Exercise: The line containing "fold_cols(q, eo[:, 0], m)" marks the end: restate word for word every line from the first line of the entries below through that one.

Records from a data source:
+++
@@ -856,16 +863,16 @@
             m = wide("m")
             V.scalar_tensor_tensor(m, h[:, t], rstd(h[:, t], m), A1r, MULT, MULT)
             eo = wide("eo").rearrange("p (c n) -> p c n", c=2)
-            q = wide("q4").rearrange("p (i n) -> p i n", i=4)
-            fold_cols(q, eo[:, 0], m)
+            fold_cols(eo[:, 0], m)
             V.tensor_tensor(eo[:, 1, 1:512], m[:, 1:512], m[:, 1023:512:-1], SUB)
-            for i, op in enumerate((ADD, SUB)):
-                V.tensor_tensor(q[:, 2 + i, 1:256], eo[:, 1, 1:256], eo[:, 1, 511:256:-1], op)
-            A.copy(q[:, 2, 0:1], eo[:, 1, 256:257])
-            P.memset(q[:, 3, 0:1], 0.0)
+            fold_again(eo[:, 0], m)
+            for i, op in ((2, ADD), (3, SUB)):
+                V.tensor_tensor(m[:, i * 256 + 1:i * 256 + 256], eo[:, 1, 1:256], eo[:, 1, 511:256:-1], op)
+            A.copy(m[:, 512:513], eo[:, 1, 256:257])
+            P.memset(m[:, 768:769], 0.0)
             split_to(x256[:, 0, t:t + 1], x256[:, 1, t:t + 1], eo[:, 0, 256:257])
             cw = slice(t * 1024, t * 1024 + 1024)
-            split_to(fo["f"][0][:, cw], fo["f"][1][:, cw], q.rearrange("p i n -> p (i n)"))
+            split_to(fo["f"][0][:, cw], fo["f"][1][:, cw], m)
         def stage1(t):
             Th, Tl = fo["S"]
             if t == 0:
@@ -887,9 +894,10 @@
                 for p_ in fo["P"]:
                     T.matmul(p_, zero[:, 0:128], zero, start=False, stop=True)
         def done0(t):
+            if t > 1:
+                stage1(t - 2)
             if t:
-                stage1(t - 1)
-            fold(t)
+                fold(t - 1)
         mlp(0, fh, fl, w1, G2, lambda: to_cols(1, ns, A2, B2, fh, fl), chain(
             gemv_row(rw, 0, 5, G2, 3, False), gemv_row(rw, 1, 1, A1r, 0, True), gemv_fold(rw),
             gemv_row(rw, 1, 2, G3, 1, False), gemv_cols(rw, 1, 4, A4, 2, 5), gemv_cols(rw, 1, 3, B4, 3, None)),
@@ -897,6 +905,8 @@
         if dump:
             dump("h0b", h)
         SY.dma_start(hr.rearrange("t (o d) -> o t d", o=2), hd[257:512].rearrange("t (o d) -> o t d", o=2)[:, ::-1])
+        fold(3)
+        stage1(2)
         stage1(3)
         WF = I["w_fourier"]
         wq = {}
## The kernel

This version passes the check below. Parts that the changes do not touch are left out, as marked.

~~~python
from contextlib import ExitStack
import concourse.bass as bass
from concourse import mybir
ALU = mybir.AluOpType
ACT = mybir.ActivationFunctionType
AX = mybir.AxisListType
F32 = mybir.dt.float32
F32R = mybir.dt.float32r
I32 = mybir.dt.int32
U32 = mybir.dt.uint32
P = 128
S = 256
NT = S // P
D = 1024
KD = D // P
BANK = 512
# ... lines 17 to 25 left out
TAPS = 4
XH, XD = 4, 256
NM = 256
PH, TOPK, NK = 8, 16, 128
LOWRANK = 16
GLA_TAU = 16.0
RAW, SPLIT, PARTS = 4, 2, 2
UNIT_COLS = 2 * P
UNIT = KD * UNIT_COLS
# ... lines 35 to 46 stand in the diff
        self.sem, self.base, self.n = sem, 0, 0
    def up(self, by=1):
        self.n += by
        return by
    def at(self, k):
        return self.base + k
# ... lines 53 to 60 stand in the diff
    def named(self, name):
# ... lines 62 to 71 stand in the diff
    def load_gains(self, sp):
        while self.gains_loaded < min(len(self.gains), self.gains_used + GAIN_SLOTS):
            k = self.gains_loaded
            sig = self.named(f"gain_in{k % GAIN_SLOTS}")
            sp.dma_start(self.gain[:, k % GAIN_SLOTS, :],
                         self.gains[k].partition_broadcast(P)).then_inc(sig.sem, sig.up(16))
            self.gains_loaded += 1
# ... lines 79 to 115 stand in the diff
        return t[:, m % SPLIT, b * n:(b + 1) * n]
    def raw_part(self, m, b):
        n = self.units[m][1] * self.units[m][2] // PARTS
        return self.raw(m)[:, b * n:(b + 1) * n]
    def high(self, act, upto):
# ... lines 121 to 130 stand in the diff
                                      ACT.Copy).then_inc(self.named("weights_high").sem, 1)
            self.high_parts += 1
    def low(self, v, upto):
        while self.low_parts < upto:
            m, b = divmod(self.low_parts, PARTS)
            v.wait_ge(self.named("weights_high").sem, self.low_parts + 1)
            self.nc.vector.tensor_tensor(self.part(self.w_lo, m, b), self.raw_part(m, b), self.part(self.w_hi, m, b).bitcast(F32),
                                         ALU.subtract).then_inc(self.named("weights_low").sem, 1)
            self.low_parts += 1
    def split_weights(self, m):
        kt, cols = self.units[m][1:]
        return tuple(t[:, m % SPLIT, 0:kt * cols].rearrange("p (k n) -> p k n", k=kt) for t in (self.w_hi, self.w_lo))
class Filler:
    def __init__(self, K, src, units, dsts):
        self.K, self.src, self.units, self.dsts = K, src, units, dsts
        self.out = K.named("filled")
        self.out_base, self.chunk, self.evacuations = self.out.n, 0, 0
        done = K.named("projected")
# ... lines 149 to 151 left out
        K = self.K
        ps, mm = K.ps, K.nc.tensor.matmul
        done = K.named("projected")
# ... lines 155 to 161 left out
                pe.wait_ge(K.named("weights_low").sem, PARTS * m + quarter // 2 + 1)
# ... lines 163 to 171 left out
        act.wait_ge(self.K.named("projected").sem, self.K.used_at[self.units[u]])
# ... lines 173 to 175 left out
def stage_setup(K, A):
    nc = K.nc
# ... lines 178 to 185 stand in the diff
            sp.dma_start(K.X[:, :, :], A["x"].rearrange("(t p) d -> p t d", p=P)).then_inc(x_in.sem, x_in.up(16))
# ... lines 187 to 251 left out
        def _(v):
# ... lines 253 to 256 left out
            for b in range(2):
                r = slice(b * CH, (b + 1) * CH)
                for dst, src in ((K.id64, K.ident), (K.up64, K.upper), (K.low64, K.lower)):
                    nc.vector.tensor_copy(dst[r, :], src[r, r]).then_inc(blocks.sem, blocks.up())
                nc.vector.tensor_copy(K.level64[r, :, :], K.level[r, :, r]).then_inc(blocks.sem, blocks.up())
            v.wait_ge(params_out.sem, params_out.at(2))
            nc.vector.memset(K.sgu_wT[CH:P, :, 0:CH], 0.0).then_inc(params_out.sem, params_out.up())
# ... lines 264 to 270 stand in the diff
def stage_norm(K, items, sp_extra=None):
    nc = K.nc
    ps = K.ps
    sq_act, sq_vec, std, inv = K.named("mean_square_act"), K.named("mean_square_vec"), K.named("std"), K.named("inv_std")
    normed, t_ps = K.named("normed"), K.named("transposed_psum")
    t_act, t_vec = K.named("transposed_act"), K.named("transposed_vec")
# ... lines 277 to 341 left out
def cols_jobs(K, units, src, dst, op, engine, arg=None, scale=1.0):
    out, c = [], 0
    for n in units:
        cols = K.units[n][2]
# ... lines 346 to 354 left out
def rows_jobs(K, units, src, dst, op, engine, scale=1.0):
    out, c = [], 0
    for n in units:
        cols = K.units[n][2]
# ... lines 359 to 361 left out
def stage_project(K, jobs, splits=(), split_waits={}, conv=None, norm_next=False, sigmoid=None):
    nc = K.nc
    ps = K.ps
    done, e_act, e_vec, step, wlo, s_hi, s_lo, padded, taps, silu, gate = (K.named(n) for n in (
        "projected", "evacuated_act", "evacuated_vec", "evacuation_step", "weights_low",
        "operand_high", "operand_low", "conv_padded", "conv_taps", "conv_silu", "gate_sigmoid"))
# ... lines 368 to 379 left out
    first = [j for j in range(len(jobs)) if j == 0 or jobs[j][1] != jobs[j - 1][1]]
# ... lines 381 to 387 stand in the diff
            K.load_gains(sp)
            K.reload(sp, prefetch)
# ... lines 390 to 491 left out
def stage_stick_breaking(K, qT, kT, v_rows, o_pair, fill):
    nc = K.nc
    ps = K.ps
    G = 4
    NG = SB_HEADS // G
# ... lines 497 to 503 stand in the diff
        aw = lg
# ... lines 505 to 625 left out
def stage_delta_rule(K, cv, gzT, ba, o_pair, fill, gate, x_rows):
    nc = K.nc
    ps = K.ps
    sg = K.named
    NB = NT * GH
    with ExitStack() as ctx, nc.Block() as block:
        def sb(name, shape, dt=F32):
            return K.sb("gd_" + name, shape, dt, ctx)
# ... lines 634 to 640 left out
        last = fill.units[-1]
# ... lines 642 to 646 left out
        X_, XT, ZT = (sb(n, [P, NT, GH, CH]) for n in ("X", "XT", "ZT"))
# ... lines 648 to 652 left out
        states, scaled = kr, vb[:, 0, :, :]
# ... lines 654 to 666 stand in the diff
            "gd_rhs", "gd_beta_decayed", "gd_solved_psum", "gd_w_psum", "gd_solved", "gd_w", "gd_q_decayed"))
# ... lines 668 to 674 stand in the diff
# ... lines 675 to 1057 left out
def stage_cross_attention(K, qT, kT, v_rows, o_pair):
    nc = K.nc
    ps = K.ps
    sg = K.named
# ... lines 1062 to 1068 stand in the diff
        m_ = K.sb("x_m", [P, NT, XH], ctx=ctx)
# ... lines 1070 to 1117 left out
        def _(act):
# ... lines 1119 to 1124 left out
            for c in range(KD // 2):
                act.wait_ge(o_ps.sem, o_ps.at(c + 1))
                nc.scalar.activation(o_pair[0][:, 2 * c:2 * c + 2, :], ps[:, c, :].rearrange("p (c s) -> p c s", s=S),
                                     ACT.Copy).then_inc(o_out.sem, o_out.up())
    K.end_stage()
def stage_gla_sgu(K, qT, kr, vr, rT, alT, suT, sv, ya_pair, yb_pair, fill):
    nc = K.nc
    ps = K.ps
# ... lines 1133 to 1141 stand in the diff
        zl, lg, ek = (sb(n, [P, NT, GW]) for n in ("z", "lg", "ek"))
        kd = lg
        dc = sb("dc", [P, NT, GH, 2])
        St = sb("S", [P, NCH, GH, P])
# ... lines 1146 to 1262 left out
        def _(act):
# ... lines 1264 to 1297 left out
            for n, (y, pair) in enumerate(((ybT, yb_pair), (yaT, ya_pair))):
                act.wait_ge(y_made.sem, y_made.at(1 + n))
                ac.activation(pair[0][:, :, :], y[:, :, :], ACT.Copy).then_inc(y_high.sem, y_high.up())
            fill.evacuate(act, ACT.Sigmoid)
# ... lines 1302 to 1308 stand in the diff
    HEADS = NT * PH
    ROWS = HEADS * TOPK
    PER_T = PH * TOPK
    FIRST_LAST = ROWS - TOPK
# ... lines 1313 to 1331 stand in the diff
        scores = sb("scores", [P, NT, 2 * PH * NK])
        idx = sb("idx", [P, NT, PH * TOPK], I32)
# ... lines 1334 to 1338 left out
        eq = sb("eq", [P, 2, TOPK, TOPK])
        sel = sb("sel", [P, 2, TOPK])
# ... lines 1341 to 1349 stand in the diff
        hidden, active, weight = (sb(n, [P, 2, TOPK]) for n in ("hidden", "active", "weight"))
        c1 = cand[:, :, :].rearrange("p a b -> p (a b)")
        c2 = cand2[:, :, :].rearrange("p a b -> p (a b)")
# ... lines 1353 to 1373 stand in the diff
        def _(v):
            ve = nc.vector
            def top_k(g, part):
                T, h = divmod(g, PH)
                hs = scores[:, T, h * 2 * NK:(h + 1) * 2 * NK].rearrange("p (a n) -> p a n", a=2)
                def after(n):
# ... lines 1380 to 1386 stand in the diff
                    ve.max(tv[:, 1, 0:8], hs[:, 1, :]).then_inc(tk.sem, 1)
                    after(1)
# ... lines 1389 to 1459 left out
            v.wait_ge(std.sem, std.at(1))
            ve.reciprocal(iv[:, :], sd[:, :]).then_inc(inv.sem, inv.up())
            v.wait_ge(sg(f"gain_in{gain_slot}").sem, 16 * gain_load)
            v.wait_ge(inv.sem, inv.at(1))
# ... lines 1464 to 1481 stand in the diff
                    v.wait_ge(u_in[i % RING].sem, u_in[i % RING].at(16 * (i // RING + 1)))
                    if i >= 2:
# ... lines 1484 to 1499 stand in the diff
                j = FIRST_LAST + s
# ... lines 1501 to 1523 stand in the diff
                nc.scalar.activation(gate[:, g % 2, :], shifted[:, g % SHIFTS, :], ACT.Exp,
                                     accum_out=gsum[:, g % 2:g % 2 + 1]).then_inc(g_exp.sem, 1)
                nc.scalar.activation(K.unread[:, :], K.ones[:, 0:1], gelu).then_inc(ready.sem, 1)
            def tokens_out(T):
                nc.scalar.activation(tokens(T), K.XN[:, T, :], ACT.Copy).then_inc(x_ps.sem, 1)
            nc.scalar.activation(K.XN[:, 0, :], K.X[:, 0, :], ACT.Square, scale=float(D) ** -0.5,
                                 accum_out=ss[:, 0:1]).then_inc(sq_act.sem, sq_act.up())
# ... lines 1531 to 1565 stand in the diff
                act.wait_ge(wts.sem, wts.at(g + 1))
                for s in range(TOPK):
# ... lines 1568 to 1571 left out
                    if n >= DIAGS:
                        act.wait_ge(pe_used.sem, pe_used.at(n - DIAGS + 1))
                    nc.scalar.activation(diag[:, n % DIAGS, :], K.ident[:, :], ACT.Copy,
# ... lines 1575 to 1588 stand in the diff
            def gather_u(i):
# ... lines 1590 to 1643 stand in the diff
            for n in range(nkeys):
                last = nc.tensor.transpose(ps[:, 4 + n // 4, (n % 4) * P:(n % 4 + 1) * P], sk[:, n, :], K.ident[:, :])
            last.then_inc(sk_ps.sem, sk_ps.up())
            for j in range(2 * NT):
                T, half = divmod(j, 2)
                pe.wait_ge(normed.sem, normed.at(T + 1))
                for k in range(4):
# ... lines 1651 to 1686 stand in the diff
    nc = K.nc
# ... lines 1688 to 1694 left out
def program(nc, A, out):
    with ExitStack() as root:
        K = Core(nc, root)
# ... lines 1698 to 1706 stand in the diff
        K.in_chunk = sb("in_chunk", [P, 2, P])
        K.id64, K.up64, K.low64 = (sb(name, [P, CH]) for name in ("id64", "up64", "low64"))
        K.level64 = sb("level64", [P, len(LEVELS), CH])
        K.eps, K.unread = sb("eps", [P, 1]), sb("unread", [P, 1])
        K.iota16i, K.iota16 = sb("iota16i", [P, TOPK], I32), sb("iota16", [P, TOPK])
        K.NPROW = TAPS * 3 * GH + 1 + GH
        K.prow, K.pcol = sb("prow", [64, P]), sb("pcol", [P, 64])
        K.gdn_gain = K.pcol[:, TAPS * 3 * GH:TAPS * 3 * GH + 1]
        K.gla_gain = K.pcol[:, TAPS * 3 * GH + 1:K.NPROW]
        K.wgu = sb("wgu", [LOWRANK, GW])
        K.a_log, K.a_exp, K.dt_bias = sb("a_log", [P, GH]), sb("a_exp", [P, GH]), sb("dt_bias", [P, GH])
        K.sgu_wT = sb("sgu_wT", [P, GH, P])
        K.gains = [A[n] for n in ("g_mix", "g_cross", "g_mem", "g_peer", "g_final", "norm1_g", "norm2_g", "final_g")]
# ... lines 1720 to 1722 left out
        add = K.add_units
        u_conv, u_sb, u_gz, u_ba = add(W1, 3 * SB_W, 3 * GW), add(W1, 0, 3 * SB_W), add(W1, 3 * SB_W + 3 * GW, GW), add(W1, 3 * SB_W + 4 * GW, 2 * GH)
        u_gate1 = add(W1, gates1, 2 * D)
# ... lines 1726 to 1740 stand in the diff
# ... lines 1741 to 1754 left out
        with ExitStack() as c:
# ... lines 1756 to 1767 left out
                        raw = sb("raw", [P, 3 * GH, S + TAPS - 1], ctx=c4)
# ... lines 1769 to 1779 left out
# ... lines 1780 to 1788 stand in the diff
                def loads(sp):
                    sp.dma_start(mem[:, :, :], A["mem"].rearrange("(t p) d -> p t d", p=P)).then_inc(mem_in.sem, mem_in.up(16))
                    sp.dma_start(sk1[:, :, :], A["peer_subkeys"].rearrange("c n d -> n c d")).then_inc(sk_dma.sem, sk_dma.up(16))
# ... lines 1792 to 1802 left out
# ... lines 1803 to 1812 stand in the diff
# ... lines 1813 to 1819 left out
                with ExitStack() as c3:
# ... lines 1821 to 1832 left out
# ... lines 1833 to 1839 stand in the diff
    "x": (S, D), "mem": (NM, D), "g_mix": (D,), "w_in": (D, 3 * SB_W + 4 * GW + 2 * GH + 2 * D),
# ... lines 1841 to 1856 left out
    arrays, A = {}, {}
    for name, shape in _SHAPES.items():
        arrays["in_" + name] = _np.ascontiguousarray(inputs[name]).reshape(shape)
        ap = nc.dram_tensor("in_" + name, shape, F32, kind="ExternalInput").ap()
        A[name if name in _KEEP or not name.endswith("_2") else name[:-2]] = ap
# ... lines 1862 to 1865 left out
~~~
+++
Solution for this problem:
@@ -856,16 +863,16 @@
             m = wide("m")
             V.scalar_tensor_tensor(m, h[:, t], rstd(h[:, t], m), A1r, MULT, MULT)
             eo = wide("eo").rearrange("p (c n) -> p c n", c=2)
-            q = wide("q4").rearrange("p (i n) -> p i n", i=4)
-            fold_cols(q, eo[:, 0], m)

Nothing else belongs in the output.